When the string "sems" is part of a line in the data below, report the whole line.

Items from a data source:
* * * *

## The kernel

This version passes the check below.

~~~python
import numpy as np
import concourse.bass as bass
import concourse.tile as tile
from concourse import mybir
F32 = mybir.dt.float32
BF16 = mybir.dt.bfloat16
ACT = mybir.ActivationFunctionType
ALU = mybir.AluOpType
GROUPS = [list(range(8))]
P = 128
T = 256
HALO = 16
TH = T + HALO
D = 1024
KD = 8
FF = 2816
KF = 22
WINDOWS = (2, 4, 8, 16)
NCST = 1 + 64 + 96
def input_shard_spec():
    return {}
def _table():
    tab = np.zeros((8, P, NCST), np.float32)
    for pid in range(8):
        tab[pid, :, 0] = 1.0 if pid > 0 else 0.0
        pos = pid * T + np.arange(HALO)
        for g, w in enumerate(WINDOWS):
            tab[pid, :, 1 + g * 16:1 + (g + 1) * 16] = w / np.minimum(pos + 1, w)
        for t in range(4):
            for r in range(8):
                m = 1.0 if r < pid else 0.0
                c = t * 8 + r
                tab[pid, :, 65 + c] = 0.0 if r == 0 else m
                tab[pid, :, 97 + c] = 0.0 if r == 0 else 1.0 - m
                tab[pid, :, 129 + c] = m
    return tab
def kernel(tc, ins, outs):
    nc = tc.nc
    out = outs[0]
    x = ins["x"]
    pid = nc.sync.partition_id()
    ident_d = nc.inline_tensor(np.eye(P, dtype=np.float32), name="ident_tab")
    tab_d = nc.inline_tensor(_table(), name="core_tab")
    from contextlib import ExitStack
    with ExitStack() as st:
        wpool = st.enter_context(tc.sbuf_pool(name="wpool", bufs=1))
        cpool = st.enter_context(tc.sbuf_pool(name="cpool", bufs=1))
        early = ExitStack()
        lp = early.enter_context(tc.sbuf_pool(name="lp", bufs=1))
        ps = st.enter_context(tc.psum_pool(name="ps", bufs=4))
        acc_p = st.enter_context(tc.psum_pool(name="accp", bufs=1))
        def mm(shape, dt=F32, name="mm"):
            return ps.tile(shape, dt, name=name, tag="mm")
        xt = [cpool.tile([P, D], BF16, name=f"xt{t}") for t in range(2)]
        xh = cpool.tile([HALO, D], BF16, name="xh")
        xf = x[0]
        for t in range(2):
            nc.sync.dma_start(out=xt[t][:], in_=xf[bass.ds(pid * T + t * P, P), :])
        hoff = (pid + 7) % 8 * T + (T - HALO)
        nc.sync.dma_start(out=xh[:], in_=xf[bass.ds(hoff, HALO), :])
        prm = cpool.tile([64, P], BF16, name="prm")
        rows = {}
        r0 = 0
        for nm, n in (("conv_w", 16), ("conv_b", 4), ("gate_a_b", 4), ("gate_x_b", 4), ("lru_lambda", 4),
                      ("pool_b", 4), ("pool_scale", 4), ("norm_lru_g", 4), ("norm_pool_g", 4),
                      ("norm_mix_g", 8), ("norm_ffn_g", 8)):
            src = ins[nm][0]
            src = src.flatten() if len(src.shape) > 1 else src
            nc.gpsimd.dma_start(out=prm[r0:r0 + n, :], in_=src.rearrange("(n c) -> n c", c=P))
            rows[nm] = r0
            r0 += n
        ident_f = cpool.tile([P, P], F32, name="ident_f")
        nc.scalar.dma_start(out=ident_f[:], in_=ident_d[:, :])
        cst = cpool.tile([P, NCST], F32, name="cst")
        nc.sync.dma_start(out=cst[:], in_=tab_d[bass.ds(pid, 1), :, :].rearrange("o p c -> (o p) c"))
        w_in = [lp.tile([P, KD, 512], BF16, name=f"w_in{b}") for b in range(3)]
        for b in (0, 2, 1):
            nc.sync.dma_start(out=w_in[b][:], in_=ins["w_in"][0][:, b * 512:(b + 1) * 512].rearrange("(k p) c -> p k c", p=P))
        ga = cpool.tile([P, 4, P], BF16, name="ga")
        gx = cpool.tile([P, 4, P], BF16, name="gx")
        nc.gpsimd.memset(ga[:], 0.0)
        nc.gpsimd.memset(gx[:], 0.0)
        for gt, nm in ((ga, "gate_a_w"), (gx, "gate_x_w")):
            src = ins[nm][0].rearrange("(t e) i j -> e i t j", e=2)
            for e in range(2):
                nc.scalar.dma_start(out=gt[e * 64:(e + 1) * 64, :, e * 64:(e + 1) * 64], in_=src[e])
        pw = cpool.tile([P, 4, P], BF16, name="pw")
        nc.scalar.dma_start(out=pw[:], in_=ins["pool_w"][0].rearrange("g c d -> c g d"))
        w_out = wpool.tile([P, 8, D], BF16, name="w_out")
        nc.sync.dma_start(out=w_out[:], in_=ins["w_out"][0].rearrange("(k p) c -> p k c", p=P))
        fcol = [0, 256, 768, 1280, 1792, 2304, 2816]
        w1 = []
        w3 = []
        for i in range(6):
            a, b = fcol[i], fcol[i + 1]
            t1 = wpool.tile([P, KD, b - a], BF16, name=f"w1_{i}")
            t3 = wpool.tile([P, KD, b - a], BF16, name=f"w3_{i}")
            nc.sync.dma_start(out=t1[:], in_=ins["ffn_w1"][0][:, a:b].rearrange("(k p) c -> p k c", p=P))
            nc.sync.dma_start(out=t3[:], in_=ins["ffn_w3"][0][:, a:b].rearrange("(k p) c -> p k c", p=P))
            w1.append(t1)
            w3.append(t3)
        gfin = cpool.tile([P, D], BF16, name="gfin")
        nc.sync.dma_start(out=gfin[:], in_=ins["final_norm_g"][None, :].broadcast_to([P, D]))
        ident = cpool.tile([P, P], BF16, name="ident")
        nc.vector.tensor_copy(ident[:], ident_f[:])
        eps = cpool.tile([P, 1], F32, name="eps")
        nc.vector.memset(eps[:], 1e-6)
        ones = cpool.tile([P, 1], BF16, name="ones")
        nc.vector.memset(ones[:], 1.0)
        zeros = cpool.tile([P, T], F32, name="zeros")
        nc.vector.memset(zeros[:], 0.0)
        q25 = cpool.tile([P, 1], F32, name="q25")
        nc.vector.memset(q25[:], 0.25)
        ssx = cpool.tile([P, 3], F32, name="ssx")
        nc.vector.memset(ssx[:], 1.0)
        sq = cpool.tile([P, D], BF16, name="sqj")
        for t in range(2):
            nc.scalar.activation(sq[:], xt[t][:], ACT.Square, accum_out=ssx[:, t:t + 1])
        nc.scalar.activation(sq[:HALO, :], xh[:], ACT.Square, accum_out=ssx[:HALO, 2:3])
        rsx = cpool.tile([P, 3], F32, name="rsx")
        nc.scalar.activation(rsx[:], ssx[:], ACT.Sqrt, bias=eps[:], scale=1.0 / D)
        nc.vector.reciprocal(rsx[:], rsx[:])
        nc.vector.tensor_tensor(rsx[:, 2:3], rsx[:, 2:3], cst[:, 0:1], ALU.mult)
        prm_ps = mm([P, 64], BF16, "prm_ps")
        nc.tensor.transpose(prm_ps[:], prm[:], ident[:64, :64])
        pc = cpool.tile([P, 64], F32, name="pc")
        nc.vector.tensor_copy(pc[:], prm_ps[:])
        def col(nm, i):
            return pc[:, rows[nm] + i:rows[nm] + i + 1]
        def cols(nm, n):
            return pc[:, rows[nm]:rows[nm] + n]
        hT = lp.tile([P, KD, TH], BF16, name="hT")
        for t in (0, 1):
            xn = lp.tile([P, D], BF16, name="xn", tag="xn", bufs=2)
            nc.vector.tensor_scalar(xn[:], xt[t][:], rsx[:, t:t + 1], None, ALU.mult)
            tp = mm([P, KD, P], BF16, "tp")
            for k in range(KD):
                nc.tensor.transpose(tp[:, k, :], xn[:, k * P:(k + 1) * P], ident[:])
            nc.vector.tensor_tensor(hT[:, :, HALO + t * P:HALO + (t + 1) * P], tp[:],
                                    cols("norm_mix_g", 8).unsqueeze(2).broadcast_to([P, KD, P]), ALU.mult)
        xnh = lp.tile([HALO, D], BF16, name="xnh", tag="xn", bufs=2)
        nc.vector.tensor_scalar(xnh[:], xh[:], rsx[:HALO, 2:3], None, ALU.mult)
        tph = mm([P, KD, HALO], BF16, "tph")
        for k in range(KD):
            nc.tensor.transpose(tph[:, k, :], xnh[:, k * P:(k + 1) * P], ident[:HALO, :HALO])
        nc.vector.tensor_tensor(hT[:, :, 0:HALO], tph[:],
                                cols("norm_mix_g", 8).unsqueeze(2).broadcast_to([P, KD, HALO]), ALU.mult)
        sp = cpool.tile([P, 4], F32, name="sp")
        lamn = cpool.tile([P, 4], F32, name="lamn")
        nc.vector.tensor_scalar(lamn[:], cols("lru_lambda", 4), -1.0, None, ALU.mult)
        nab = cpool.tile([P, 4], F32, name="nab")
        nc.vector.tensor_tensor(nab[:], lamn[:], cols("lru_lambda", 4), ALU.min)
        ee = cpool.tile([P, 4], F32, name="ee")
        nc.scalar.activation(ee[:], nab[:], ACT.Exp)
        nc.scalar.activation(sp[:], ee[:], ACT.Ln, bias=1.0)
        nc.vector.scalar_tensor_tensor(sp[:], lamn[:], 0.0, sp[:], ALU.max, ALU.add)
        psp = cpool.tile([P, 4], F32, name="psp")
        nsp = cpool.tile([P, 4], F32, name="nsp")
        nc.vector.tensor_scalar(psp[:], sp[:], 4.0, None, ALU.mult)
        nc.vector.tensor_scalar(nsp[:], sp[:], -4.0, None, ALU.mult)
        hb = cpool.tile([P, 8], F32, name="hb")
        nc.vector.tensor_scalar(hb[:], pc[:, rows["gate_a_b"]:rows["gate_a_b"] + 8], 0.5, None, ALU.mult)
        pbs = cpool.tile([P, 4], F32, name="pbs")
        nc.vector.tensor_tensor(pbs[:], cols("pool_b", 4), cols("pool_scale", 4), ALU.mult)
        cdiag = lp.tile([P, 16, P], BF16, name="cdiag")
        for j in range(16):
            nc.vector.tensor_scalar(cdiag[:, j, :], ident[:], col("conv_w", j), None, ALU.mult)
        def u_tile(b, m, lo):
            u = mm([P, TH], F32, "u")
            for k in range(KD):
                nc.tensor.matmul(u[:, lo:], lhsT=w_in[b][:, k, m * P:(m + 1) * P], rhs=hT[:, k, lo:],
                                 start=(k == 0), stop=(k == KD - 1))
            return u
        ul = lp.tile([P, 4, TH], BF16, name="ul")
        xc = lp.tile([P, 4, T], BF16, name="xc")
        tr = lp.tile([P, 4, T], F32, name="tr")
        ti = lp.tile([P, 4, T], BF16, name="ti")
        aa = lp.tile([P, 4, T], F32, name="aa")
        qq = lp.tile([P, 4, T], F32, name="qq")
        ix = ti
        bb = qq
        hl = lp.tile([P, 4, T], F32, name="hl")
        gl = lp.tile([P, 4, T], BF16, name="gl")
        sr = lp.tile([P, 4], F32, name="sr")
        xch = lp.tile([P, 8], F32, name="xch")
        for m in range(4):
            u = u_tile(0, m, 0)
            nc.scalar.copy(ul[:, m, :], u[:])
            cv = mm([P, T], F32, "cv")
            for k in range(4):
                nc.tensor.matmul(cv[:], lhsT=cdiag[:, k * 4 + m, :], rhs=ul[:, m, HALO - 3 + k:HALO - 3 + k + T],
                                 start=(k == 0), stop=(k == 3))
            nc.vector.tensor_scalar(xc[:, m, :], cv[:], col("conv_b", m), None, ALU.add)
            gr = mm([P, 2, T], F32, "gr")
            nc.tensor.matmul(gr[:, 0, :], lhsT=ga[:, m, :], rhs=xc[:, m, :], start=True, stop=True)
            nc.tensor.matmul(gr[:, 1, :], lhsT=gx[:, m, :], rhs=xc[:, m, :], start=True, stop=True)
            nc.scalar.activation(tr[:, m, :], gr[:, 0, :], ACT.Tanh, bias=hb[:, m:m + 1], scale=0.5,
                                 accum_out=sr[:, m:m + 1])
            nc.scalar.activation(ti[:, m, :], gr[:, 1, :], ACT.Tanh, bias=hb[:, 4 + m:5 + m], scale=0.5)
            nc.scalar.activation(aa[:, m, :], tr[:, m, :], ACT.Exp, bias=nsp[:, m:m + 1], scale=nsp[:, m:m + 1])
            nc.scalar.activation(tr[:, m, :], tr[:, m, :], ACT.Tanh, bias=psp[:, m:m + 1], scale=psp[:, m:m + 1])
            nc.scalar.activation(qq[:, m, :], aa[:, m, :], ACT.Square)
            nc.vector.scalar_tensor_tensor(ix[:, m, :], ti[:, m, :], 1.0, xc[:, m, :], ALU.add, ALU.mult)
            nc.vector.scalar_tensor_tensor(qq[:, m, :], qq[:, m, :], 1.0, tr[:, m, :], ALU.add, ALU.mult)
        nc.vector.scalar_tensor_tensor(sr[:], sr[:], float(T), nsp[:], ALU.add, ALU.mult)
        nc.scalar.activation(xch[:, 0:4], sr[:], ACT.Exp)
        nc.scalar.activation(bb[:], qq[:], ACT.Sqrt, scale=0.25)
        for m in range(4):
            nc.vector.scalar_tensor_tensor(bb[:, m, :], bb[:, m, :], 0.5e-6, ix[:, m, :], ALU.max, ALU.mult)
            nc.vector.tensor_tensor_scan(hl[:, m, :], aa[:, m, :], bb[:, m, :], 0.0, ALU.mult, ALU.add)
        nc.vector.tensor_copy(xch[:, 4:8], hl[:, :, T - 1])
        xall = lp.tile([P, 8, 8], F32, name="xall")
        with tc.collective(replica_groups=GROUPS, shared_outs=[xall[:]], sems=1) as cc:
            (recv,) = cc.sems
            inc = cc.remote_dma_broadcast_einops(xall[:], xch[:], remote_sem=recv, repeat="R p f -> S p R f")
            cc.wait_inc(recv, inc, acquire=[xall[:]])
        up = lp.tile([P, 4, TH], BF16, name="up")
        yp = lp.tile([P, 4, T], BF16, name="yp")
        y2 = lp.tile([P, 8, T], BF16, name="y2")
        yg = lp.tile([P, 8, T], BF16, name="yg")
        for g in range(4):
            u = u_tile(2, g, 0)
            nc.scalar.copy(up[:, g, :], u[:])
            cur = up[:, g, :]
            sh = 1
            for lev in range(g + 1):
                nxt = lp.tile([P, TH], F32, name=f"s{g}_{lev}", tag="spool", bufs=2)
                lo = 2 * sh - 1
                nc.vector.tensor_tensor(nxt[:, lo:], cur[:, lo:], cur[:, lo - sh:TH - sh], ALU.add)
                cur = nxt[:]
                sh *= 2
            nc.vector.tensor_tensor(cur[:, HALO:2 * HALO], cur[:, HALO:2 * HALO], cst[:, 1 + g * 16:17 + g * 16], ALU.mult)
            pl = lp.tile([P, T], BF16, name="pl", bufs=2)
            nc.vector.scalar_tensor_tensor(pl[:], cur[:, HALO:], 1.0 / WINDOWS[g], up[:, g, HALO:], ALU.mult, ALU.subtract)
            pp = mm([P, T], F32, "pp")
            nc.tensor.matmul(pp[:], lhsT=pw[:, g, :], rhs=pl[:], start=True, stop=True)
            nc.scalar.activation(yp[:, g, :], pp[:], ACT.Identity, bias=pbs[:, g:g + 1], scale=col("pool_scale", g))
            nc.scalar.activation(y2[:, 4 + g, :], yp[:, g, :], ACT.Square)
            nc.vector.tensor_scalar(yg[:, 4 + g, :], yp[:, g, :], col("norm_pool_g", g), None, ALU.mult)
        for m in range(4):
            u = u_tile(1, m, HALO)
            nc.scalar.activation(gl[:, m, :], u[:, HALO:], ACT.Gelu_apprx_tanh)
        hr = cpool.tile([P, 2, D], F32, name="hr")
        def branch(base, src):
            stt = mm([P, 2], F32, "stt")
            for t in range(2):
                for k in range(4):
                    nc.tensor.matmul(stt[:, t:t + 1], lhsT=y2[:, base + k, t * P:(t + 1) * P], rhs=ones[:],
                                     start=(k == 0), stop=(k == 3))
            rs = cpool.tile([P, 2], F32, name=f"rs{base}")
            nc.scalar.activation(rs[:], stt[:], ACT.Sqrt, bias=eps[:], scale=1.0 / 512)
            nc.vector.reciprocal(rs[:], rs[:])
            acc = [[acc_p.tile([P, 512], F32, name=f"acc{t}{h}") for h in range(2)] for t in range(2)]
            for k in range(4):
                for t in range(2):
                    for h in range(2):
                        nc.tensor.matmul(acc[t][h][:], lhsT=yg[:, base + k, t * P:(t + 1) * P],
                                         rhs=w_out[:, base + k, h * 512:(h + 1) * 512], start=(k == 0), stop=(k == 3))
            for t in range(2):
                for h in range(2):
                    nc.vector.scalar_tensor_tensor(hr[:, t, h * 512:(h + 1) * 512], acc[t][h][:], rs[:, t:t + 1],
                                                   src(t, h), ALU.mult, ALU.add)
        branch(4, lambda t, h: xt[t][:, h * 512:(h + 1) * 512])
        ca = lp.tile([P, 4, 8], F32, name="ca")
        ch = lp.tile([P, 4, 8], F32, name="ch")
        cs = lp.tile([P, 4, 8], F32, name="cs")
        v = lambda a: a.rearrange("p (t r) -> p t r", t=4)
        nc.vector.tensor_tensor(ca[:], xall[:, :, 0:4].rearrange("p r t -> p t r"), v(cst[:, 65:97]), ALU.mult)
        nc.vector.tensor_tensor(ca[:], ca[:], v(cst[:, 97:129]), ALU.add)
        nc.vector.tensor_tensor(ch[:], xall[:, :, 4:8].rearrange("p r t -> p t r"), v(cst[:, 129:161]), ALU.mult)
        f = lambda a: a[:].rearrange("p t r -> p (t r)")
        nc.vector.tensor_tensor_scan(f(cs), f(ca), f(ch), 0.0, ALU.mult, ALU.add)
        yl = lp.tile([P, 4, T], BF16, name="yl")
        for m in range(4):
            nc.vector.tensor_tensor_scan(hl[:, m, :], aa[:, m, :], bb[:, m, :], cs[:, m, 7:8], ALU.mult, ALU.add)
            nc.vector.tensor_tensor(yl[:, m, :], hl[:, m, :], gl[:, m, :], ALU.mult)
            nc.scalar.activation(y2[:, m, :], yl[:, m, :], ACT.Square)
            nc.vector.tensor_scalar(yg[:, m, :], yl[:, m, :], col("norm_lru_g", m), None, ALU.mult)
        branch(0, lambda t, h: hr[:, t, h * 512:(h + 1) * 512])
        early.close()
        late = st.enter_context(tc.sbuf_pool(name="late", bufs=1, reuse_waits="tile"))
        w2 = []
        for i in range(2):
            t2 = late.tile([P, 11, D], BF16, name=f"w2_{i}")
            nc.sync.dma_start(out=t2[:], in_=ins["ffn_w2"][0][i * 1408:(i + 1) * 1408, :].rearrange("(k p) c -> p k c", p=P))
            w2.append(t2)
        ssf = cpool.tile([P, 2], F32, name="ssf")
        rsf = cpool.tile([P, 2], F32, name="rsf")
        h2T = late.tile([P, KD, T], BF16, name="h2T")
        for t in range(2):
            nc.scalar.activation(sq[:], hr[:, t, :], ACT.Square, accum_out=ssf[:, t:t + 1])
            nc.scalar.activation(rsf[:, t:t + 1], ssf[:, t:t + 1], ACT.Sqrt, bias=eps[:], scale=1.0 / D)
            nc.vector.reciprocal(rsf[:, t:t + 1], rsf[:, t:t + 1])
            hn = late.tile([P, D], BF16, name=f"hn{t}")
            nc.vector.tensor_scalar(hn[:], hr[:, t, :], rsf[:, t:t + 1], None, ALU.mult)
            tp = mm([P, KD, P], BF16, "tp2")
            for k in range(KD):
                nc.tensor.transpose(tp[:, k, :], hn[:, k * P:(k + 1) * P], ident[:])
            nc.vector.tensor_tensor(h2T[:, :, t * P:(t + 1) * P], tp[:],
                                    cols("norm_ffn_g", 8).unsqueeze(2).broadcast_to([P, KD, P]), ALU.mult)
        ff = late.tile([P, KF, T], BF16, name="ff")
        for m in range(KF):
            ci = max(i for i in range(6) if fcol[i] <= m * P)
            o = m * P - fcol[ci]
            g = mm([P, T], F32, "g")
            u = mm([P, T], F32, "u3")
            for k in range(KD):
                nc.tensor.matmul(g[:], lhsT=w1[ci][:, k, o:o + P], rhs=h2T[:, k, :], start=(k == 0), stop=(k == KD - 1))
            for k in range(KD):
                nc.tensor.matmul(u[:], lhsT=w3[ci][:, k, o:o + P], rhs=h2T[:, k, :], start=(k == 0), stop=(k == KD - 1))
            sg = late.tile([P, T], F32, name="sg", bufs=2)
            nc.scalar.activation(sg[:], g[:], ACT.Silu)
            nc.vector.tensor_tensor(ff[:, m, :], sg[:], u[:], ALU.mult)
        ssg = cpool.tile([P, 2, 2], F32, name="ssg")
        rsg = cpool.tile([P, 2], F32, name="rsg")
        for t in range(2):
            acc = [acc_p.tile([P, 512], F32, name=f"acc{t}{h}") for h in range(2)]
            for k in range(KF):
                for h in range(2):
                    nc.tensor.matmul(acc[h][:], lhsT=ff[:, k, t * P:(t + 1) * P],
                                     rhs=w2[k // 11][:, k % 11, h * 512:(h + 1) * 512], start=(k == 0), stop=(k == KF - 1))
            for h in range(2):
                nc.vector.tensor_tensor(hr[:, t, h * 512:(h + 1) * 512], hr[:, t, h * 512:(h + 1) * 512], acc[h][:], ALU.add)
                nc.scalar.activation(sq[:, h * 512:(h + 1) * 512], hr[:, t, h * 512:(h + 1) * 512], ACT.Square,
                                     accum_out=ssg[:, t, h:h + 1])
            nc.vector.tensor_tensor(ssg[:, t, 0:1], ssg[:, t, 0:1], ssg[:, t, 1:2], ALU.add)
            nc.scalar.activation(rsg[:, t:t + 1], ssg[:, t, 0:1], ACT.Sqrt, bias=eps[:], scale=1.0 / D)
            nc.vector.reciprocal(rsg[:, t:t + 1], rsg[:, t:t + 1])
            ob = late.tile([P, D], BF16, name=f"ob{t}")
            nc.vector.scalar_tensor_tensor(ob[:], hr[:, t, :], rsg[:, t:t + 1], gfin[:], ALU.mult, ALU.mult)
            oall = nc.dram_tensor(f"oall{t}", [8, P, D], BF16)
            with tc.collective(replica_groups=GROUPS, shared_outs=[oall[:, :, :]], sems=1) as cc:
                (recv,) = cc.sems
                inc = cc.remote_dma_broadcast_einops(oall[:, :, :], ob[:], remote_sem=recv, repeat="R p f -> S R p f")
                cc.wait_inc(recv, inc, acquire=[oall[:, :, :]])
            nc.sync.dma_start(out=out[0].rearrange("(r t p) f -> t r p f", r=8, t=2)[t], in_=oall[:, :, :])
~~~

* * * *

Solution for this exercise:
        with tc.collective(replica_groups=GROUPS, shared_outs=[xall[:]], sems=1) as cc:
            (recv,) = cc.sems
            with tc.collective(replica_groups=GROUPS, shared_outs=[oall[:, :, :]], sems=1) as cc:
                (recv,) = cc.sems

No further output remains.